> Task requirements: Output the data below exactly, down to the last character.

> Given data:
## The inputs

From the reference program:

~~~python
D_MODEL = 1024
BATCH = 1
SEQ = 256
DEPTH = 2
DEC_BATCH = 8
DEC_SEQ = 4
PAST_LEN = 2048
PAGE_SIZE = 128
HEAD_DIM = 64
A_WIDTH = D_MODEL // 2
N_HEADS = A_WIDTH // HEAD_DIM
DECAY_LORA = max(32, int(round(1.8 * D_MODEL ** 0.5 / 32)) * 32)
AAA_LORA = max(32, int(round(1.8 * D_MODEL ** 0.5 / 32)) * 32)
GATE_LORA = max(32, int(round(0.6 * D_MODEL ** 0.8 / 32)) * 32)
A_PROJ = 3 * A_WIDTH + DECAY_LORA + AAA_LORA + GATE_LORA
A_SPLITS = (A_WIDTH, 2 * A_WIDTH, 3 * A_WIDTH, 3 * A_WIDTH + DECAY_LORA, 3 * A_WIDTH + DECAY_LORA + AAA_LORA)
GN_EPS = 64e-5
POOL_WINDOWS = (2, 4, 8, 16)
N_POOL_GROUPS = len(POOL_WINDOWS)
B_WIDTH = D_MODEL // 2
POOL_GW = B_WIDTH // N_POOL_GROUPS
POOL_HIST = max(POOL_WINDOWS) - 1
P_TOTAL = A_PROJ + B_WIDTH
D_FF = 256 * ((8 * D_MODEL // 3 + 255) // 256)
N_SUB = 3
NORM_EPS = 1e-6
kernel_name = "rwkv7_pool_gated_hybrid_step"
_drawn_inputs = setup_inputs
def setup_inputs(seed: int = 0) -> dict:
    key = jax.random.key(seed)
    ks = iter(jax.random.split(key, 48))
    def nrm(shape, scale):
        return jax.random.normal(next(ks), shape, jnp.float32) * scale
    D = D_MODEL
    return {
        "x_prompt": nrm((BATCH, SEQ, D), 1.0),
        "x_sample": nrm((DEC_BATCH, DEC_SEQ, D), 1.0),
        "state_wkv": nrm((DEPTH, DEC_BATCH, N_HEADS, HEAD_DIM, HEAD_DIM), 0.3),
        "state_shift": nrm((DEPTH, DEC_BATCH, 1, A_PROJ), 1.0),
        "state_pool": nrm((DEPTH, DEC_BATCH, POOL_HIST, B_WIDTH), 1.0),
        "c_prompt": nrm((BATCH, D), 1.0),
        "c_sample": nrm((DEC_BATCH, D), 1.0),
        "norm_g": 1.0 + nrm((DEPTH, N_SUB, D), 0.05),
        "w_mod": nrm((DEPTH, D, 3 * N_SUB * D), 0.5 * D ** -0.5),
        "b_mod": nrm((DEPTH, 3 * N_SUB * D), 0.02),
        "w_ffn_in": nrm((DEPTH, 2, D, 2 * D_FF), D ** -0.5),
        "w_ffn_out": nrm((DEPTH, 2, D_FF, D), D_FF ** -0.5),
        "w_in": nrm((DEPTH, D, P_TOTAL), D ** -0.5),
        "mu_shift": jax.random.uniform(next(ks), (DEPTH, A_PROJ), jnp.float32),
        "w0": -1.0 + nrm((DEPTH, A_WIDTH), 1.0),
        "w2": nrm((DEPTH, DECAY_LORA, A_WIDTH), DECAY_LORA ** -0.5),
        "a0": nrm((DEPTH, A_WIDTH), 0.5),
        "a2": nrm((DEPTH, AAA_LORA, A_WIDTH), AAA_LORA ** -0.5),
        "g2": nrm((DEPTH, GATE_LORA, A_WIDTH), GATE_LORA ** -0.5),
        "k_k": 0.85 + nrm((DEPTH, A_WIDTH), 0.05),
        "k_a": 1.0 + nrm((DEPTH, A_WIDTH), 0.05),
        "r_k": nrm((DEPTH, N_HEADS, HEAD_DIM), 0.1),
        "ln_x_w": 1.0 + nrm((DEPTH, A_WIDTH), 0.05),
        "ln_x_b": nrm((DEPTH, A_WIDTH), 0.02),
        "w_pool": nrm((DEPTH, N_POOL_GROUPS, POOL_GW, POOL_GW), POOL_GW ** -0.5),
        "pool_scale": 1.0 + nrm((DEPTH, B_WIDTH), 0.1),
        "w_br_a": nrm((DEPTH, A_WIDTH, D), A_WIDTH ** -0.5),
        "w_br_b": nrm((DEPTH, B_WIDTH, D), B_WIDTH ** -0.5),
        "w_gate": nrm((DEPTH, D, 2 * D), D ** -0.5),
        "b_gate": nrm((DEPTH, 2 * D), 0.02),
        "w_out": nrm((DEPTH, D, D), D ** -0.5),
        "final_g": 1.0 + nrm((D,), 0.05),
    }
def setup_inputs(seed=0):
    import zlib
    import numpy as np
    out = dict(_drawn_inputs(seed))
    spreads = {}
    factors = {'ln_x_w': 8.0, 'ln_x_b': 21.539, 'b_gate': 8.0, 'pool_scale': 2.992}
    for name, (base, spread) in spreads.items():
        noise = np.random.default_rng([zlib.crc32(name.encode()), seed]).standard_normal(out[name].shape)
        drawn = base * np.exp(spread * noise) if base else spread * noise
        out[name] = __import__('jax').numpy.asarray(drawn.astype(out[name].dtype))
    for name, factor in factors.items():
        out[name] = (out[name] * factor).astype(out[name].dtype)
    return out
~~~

> Written answer:
## The inputs

From the reference program:

~~~python
D_MODEL = 1024
BATCH = 1
SEQ = 256
DEPTH = 2
DEC_BATCH = 8
DEC_SEQ = 4
PAST_LEN = 2048
PAGE_SIZE = 128
HEAD_DIM = 64
A_WIDTH = D_MODEL // 2
N_HEADS = A_WIDTH // HEAD_DIM
DECAY_LORA = max(32, int(round(1.8 * D_MODEL ** 0.5 / 32)) * 32)
AAA_LORA = max(32, int(round(1.8 * D_MODEL ** 0.5 / 32)) * 32)
GATE_LORA = max(32, int(round(0.6 * D_MODEL ** 0.8 / 32)) * 32)
A_PROJ = 3 * A_WIDTH + DECAY_LORA + AAA_LORA + GATE_LORA
A_SPLITS = (A_WIDTH, 2 * A_WIDTH, 3 * A_WIDTH, 3 * A_WIDTH + DECAY_LORA, 3 * A_WIDTH + DECAY_LORA + AAA_LORA)
GN_EPS = 64e-5
POOL_WINDOWS = (2, 4, 8, 16)
N_POOL_GROUPS = len(POOL_WINDOWS)
B_WIDTH = D_MODEL // 2
POOL_GW = B_WIDTH // N_POOL_GROUPS
POOL_HIST = max(POOL_WINDOWS) - 1
P_TOTAL = A_PROJ + B_WIDTH
D_FF = 256 * ((8 * D_MODEL // 3 + 255) // 256)
N_SUB = 3
NORM_EPS = 1e-6
kernel_name = "rwkv7_pool_gated_hybrid_step"
_drawn_inputs = setup_inputs
def setup_inputs(seed: int = 0) -> dict:
    key = jax.random.key(seed)
    ks = iter(jax.random.split(key, 48))
    def nrm(shape, scale):
        return jax.random.normal(next(ks), shape, jnp.float32) * scale
    D = D_MODEL
    return {
        "x_prompt": nrm((BATCH, SEQ, D), 1.0),
        "x_sample": nrm((DEC_BATCH, DEC_SEQ, D), 1.0),
        "state_wkv": nrm((DEPTH, DEC_BATCH, N_HEADS, HEAD_DIM, HEAD_DIM), 0.3),
        "state_shift": nrm((DEPTH, DEC_BATCH, 1, A_PROJ), 1.0),
        "state_pool": nrm((DEPTH, DEC_BATCH, POOL_HIST, B_WIDTH), 1.0),
        "c_prompt": nrm((BATCH, D), 1.0),
        "c_sample": nrm((DEC_BATCH, D), 1.0),
        "norm_g": 1.0 + nrm((DEPTH, N_SUB, D), 0.05),
        "w_mod": nrm((DEPTH, D, 3 * N_SUB * D), 0.5 * D ** -0.5),
        "b_mod": nrm((DEPTH, 3 * N_SUB * D), 0.02),
        "w_ffn_in": nrm((DEPTH, 2, D, 2 * D_FF), D ** -0.5),
        "w_ffn_out": nrm((DEPTH, 2, D_FF, D), D_FF ** -0.5),
        "w_in": nrm((DEPTH, D, P_TOTAL), D ** -0.5),
        "mu_shift": jax.random.uniform(next(ks), (DEPTH, A_PROJ), jnp.float32),
        "w0": -1.0 + nrm((DEPTH, A_WIDTH), 1.0),
        "w2": nrm((DEPTH, DECAY_LORA, A_WIDTH), DECAY_LORA ** -0.5),
        "a0": nrm((DEPTH, A_WIDTH), 0.5),
        "a2": nrm((DEPTH, AAA_LORA, A_WIDTH), AAA_LORA ** -0.5),
        "g2": nrm((DEPTH, GATE_LORA, A_WIDTH), GATE_LORA ** -0.5),
        "k_k": 0.85 + nrm((DEPTH, A_WIDTH), 0.05),
        "k_a": 1.0 + nrm((DEPTH, A_WIDTH), 0.05),
        "r_k": nrm((DEPTH, N_HEADS, HEAD_DIM), 0.1),
        "ln_x_w": 1.0 + nrm((DEPTH, A_WIDTH), 0.05),
        "ln_x_b": nrm((DEPTH, A_WIDTH), 0.02),
        "w_pool": nrm((DEPTH, N_POOL_GROUPS, POOL_GW, POOL_GW), POOL_GW ** -0.5),
        "pool_scale": 1.0 + nrm((DEPTH, B_WIDTH), 0.1),
        "w_br_a": nrm((DEPTH, A_WIDTH, D), A_WIDTH ** -0.5),
        "w_br_b": nrm((DEPTH, B_WIDTH, D), B_WIDTH ** -0.5),
        "w_gate": nrm((DEPTH, D, 2 * D), D ** -0.5),
        "b_gate": nrm((DEPTH, 2 * D), 0.02),
        "w_out": nrm((DEPTH, D, D), D ** -0.5),
        "final_g": 1.0 + nrm((D,), 0.05),
    }
def setup_inputs(seed=0):
    import zlib
    import numpy as np
    out = dict(_drawn_inputs(seed))
    spreads = {}
    factors = {'ln_x_w': 8.0, 'ln_x_b': 21.539, 'b_gate': 8.0, 'pool_scale': 2.992}
    for name, (base, spread) in spreads.items():
        noise = np.random.default_rng([zlib.crc32(name.encode()), seed]).standard_normal(out[name].shape)
        drawn = base * np.exp(spread * noise) if base else spread * noise
        out[name] = __import__('jax').numpy.asarray(drawn.astype(out[name].dtype))
    for name, factor in factors.items():
        out[name] = (out[name] * factor).astype(out[name].dtype)
    return out
~~~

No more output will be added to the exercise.